WHAT THE EXERCISE ASKS:
Please copy every line from the records below that contains the string "busy".

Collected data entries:
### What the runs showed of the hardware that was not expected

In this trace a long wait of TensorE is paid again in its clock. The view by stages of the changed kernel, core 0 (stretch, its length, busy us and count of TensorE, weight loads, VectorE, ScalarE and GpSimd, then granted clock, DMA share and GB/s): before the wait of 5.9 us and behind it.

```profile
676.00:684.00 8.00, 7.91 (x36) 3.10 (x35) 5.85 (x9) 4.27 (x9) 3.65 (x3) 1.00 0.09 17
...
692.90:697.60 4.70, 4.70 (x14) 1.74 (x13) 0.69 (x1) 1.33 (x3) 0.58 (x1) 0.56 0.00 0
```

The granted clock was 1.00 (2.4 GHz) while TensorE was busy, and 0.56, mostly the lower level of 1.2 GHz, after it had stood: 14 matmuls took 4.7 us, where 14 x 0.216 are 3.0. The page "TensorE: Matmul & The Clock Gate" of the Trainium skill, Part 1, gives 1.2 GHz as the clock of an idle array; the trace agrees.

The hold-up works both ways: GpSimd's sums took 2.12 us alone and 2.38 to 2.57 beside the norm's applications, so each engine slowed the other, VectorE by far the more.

SOLUTION:
In this trace a long wait of TensorE is paid again in its clock. The view by stages of the changed kernel, core 0 (stretch, its length, busy us and count of TensorE, weight loads, VectorE, ScalarE and GpSimd, then granted clock, DMA share and GB/s): before the wait of 5.9 us and behind it.
The granted clock was 1.00 (2.4 GHz) while TensorE was busy, and 0.56, mostly the lower level of 1.2 GHz, after it had stood: 14 matmuls took 4.7 us, where 14 x 0.216 are 3.0. The page "TensorE: Matmul & The Clock Gate" of the Trainium skill, Part 1, gives 1.2 GHz as the clock of an idle array; the trace agrees.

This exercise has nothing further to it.